> **WORK INSTRUCTIONS**
In the entries below, find the line with "1. Hunks in the diff's order." and print exactly every line from there up to and including the line with "increment now follows", with no other lines.

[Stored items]
==========

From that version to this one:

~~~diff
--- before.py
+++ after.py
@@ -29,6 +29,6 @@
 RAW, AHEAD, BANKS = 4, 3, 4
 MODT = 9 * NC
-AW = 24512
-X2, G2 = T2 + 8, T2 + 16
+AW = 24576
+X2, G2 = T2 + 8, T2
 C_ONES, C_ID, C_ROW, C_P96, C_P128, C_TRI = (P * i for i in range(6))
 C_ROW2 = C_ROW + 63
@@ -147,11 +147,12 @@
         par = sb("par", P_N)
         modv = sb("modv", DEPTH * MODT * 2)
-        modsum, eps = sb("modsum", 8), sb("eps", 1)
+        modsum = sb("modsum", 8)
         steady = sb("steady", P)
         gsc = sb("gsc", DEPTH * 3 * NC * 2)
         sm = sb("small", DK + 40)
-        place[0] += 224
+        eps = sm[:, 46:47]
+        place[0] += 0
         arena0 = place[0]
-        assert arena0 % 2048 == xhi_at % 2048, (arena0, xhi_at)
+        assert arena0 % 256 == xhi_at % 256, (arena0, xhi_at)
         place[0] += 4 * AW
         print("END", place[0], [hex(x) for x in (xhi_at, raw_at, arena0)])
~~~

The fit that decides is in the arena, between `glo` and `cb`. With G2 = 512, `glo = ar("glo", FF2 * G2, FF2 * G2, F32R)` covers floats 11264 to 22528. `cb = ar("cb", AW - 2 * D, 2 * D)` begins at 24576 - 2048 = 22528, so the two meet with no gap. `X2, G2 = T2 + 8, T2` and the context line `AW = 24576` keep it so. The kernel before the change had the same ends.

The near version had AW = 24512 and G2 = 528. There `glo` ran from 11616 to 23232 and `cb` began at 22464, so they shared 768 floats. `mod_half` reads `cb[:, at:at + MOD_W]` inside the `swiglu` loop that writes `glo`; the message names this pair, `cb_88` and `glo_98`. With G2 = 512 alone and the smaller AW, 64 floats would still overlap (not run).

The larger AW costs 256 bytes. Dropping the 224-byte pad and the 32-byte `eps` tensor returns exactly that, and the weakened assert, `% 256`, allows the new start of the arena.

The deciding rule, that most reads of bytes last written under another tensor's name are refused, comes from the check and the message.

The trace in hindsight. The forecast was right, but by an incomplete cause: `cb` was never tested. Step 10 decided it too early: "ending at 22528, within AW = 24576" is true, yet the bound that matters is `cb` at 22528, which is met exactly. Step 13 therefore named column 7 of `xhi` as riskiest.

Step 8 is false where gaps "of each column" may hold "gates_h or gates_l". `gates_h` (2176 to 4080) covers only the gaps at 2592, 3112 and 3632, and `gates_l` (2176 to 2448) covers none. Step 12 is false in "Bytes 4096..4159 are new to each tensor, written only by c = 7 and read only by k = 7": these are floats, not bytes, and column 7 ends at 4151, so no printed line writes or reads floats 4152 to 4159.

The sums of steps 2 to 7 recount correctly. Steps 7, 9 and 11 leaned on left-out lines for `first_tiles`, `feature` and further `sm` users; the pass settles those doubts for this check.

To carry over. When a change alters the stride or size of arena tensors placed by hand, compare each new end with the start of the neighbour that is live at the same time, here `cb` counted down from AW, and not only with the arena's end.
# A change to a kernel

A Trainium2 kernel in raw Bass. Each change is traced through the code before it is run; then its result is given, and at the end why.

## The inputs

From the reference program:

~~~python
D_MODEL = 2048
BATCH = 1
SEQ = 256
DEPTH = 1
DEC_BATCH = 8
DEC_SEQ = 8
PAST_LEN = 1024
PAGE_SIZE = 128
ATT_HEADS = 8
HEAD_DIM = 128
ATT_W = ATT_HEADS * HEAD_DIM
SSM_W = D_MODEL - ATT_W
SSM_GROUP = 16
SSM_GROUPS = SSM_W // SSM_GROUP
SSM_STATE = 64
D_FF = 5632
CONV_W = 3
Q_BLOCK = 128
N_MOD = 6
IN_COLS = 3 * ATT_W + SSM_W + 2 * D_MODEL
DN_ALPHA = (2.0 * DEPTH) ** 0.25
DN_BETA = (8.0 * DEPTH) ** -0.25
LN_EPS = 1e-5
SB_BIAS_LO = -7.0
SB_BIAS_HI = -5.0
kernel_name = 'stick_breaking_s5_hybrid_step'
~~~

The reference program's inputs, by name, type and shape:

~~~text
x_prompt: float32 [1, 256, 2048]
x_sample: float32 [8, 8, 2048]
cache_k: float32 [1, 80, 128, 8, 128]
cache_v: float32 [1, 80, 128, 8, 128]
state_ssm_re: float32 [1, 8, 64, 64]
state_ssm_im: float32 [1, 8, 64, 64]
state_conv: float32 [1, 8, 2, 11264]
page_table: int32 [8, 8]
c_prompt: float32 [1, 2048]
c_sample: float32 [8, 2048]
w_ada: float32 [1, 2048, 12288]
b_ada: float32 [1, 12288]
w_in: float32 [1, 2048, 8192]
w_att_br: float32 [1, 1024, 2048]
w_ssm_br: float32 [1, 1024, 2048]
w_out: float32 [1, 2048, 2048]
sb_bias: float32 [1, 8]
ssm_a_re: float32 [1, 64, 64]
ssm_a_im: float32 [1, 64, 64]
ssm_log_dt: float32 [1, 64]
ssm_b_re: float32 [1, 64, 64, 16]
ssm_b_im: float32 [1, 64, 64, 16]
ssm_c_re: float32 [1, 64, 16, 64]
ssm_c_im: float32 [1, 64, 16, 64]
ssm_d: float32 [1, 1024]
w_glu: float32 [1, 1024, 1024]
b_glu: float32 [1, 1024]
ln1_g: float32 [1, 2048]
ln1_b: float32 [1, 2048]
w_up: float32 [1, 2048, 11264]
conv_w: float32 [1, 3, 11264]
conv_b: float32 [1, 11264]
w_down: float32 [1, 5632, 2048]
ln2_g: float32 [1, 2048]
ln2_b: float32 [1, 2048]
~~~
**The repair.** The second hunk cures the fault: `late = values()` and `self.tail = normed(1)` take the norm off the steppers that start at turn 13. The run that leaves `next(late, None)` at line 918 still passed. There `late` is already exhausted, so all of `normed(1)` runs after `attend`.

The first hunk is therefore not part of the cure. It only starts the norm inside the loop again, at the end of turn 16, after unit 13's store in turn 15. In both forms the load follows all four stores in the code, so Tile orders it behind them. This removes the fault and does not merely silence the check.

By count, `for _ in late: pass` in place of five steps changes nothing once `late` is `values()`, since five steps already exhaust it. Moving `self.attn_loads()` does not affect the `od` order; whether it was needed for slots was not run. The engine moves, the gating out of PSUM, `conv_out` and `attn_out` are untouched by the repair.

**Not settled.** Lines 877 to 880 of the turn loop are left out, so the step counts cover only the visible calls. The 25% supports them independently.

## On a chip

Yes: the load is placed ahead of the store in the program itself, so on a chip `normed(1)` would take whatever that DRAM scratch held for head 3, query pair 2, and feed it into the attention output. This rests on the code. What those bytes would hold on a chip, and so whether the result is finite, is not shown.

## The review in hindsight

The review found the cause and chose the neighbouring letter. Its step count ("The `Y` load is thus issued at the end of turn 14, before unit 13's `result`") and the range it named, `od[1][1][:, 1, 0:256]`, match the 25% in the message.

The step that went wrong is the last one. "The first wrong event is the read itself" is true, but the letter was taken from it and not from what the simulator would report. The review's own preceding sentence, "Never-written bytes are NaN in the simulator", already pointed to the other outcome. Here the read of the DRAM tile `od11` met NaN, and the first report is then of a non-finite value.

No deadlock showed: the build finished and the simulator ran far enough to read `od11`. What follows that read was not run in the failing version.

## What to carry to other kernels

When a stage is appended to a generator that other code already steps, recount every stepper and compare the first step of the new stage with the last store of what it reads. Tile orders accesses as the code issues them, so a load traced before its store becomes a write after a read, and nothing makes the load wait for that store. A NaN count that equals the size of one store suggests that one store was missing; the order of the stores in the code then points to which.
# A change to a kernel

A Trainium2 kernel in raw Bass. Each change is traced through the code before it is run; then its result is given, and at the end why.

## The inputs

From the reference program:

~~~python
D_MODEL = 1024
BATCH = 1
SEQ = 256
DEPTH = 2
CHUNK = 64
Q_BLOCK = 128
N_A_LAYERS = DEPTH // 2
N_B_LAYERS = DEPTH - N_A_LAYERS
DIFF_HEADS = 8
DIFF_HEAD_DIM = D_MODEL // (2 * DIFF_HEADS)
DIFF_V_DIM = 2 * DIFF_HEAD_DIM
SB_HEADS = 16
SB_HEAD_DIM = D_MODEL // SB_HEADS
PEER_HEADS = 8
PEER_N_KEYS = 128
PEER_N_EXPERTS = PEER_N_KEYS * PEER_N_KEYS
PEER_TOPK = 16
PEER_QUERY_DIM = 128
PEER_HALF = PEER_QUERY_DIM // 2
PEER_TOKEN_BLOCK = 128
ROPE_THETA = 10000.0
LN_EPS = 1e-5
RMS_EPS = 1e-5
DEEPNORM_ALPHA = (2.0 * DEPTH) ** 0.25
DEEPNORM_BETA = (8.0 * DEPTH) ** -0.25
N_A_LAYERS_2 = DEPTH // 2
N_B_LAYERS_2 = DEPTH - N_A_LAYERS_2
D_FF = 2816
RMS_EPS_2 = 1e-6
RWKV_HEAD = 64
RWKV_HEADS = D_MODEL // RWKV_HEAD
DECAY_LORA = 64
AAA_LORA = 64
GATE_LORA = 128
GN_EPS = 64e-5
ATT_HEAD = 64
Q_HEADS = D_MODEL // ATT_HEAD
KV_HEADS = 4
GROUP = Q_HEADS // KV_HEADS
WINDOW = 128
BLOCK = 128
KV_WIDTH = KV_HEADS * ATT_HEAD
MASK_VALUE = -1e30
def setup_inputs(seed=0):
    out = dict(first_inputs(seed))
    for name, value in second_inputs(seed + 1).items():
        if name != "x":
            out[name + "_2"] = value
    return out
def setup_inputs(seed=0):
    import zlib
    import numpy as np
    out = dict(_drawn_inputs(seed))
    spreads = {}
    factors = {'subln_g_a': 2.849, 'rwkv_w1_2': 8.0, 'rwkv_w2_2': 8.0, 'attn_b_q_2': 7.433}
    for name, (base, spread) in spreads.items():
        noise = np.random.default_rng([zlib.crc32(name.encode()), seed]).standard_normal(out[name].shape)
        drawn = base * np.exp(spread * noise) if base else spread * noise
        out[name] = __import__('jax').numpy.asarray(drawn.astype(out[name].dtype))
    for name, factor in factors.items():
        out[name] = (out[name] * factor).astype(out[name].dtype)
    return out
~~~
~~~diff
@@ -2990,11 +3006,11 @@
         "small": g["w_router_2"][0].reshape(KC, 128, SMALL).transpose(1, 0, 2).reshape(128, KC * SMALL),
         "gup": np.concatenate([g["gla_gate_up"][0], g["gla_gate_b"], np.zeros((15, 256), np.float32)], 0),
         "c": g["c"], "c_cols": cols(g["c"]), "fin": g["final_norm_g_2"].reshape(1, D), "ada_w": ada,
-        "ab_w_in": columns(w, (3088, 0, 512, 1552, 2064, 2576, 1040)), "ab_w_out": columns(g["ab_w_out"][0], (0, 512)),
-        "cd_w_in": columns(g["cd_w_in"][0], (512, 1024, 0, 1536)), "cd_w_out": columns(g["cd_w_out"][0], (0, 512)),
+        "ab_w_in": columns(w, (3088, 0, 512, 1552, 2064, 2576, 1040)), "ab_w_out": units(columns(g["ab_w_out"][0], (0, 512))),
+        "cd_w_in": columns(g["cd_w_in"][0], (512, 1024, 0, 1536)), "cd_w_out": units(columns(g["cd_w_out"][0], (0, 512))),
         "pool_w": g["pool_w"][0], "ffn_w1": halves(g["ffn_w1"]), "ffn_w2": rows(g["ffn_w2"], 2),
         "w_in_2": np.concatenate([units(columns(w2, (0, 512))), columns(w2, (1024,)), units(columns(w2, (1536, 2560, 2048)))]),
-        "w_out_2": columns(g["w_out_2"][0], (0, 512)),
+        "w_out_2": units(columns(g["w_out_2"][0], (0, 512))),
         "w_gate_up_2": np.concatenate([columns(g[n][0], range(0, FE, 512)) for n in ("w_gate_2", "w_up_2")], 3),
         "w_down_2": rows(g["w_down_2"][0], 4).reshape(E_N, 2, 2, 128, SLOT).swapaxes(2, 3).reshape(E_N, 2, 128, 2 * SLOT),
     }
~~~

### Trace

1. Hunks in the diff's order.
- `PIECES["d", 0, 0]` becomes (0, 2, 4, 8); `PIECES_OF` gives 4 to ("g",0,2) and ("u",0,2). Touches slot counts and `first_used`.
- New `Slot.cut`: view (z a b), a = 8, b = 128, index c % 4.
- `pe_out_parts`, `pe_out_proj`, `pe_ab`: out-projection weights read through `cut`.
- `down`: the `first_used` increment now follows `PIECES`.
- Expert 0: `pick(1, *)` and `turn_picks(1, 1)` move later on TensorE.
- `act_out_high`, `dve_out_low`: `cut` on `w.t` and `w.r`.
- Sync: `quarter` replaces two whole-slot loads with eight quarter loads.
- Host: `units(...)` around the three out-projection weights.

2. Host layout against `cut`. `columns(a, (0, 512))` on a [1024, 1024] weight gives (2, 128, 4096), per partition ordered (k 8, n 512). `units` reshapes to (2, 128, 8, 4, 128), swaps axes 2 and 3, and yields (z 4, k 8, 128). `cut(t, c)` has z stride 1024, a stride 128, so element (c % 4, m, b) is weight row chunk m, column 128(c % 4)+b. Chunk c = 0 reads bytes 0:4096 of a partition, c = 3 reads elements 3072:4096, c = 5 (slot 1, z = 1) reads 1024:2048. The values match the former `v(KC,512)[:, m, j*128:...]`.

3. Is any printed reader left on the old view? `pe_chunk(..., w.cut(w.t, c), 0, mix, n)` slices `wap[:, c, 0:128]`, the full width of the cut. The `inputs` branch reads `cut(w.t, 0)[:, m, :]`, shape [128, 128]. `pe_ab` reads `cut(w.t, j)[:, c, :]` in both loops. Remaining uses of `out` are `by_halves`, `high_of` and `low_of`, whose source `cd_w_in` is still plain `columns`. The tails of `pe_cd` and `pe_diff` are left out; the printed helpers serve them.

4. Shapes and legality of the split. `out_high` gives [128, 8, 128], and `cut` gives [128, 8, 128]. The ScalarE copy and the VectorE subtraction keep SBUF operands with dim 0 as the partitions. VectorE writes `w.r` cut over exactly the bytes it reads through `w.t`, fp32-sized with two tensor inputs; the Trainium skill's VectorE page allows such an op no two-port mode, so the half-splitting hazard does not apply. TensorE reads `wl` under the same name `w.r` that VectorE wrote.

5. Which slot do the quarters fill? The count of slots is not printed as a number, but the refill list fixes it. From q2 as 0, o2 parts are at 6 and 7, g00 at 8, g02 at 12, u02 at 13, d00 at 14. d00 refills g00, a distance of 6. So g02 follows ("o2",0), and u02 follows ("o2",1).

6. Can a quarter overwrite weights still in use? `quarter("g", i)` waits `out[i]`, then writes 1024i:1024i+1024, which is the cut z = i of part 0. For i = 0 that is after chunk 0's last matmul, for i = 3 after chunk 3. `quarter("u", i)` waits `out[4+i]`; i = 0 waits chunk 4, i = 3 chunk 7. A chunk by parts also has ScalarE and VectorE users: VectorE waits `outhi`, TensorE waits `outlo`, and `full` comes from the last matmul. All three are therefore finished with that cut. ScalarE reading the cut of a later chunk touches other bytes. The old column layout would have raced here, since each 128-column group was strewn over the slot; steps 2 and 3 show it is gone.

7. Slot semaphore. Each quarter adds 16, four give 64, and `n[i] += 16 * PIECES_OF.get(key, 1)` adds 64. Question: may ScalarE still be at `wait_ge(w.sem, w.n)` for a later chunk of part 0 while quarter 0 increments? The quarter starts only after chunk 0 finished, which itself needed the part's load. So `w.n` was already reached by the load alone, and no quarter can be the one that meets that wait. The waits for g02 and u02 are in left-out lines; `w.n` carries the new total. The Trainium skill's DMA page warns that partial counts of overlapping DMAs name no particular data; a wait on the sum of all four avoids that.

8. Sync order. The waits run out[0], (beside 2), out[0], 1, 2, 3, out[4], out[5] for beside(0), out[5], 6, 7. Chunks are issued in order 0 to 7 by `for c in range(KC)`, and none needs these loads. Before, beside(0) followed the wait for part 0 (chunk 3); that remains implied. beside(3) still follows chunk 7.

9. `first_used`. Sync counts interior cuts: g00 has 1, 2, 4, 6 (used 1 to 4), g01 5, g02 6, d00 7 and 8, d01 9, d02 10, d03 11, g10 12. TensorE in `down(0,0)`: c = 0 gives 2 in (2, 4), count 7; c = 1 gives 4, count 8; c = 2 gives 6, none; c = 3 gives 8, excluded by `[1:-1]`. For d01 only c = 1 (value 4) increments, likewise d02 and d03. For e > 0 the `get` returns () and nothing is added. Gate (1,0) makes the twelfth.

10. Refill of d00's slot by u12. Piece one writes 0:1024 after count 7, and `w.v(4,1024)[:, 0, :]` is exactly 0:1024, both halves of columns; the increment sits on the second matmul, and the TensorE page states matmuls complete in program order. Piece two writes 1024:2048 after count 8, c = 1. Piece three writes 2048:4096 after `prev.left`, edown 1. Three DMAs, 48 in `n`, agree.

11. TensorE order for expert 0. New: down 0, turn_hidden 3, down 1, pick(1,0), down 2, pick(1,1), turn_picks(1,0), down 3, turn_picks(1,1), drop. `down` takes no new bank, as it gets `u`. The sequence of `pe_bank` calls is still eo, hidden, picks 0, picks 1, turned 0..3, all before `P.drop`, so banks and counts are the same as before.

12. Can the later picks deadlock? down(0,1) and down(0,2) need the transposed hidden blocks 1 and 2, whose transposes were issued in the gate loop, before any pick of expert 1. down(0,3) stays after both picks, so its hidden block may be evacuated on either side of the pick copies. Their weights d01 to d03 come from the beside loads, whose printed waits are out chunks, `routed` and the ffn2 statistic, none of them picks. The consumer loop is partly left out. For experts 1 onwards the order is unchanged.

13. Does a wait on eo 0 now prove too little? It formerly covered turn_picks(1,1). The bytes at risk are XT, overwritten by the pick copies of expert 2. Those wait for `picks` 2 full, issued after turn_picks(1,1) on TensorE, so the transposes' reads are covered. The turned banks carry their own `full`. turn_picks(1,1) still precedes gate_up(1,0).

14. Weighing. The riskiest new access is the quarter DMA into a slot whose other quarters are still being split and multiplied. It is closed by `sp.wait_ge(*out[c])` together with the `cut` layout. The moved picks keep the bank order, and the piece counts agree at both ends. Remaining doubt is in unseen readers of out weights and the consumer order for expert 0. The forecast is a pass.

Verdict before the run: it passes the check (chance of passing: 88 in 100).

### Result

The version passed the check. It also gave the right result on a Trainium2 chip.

==========

> **WRITTEN REPLY**
1. Hunks in the diff's order.
- `PIECES["d", 0, 0]` becomes (0, 2, 4, 8); `PIECES_OF` gives 4 to ("g",0,2) and ("u",0,2). Touches slot counts and `first_used`.
- New `Slot.cut`: view (z a b), a = 8, b = 128, index c % 4.
- `pe_out_parts`, `pe_out_proj`, `pe_ab`: out-projection weights read through `cut`.
- `down`: the `first_used` increment now follows `PIECES`.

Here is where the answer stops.